# Exercise
Filter the records for lines holding the string "into".

# Record excerpts
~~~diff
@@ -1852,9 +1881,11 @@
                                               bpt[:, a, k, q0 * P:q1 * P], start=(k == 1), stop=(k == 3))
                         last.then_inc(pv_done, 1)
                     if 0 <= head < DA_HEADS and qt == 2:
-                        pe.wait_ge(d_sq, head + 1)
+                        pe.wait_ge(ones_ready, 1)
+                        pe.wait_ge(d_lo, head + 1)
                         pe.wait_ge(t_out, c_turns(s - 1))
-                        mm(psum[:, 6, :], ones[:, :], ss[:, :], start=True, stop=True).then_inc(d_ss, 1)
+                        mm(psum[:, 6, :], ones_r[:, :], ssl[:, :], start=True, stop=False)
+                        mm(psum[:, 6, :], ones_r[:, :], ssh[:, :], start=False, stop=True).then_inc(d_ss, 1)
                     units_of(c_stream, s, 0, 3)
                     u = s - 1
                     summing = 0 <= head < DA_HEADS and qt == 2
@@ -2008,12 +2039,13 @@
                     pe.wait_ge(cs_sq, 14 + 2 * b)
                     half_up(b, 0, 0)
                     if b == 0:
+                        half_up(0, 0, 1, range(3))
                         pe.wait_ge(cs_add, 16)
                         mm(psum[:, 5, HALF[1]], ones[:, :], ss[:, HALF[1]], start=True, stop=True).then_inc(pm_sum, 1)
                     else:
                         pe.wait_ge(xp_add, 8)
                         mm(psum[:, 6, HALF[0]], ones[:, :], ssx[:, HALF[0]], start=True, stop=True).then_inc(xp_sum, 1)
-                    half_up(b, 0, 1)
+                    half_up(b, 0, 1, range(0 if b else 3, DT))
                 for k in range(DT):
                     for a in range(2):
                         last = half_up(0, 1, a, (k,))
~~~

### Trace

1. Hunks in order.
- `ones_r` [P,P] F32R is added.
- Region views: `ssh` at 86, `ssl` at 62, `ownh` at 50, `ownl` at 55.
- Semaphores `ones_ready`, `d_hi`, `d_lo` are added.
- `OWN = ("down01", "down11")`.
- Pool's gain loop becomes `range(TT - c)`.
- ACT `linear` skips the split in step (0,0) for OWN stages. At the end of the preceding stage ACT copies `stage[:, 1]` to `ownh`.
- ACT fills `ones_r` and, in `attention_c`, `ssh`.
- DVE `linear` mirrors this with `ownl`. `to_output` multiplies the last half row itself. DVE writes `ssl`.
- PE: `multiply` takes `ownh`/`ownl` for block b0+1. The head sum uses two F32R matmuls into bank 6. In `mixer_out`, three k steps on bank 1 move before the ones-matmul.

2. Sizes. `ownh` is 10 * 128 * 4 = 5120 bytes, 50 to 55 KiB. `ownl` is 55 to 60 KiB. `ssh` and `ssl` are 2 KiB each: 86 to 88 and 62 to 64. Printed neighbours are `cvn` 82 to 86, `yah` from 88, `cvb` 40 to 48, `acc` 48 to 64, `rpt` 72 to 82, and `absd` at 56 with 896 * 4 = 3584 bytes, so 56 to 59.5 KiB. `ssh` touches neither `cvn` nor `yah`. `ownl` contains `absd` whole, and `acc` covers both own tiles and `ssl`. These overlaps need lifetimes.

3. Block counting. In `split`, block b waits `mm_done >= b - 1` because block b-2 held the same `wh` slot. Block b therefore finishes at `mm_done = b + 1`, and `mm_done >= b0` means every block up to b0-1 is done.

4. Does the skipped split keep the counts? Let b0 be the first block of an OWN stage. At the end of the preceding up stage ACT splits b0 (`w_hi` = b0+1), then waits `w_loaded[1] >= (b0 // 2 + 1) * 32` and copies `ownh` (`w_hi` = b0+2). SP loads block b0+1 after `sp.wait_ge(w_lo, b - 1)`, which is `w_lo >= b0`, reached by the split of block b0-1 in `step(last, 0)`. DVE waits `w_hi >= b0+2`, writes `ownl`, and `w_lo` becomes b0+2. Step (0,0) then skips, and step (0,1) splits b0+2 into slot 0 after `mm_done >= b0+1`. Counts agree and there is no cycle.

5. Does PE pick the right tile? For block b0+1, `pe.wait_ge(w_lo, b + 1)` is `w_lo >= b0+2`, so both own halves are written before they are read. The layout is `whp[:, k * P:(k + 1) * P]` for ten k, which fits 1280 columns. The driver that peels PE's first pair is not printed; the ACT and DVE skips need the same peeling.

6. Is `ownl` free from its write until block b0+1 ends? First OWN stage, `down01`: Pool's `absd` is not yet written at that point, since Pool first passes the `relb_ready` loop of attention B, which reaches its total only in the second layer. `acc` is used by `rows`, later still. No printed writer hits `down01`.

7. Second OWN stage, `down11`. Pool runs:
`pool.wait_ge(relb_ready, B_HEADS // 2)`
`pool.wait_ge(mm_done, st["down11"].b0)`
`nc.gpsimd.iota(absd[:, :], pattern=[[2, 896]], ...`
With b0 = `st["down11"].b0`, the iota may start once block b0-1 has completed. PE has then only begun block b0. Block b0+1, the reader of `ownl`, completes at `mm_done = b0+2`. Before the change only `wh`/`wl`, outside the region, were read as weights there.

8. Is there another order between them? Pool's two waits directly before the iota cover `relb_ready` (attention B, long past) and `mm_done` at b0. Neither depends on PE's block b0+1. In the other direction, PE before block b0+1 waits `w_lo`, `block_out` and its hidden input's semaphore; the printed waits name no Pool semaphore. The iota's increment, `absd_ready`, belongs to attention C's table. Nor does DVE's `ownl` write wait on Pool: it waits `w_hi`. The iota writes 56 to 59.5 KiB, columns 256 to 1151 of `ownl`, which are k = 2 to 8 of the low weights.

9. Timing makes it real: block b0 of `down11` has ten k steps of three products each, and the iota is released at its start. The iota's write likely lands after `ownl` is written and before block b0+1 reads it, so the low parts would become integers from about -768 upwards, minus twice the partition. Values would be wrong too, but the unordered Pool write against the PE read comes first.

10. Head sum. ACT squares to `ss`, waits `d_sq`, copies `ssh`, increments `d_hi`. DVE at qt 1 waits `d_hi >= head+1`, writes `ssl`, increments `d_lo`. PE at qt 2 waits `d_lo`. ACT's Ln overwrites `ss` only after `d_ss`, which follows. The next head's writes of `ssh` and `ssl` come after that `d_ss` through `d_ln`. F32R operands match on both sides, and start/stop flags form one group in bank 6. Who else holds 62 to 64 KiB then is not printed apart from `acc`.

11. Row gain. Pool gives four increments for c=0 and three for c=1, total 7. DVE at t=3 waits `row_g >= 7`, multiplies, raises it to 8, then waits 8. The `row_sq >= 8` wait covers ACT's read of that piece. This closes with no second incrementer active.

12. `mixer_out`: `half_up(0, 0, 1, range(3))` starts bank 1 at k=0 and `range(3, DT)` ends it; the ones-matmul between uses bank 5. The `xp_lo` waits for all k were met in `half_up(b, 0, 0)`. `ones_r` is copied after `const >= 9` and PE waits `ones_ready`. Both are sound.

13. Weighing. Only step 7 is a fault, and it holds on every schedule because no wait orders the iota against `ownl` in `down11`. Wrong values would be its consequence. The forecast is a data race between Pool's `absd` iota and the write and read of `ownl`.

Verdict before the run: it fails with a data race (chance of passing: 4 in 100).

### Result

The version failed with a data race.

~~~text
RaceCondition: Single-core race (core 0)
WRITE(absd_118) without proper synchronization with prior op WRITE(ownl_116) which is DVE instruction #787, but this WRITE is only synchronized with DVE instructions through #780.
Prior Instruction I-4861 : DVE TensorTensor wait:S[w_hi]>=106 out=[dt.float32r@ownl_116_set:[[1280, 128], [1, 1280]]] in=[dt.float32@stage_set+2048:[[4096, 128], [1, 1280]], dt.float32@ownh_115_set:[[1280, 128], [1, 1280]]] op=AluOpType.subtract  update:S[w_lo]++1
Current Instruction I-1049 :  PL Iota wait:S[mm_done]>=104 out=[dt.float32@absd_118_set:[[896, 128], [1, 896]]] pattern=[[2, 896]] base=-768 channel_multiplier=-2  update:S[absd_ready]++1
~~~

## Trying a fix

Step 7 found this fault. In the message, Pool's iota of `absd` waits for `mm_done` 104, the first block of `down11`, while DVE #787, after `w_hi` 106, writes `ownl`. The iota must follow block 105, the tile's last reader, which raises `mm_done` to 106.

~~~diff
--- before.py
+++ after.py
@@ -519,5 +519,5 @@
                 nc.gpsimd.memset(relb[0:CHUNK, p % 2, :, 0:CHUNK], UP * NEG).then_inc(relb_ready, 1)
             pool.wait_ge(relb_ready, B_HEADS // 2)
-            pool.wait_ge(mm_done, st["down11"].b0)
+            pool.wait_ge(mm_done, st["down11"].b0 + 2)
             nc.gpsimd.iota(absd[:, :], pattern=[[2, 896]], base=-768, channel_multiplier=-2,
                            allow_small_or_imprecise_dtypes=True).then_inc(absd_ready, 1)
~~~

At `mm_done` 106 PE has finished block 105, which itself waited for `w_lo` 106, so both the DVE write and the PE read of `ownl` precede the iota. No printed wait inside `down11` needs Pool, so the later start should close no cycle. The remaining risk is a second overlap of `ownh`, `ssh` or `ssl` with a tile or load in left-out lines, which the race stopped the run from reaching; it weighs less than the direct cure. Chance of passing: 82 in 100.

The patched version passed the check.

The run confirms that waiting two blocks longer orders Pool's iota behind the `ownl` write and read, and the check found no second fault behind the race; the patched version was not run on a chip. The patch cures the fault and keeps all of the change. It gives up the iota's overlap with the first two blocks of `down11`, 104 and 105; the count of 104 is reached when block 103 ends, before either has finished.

# Task solution
- PE: `multiply` takes `ownh`/`ownl` for block b0+1. The head sum uses two F32R matmuls into bank 6. In `mixer_out`, three k steps on bank 1 move before the ones-matmul.
4. Does the skipped split keep the counts? Let b0 be the first block of an OWN stage. At the end of the preceding up stage ACT splits b0 (`w_hi` = b0+1), then waits `w_loaded[1] >= (b0 // 2 + 1) * 32` and copies `ownh` (`w_hi` = b0+2). SP loads block b0+1 after `sp.wait_ge(w_lo, b - 1)`, which is `w_lo >= b0`, reached by the split of block b0-1 in `step(last, 0)`. DVE waits `w_hi >= b0+2`, writes `ownl`, and `w_lo` becomes b0+2. Step (0,0) then skips, and step (0,1) splits b0+2 into slot 0 after `mm_done >= b0+1`. Counts agree and there is no cycle.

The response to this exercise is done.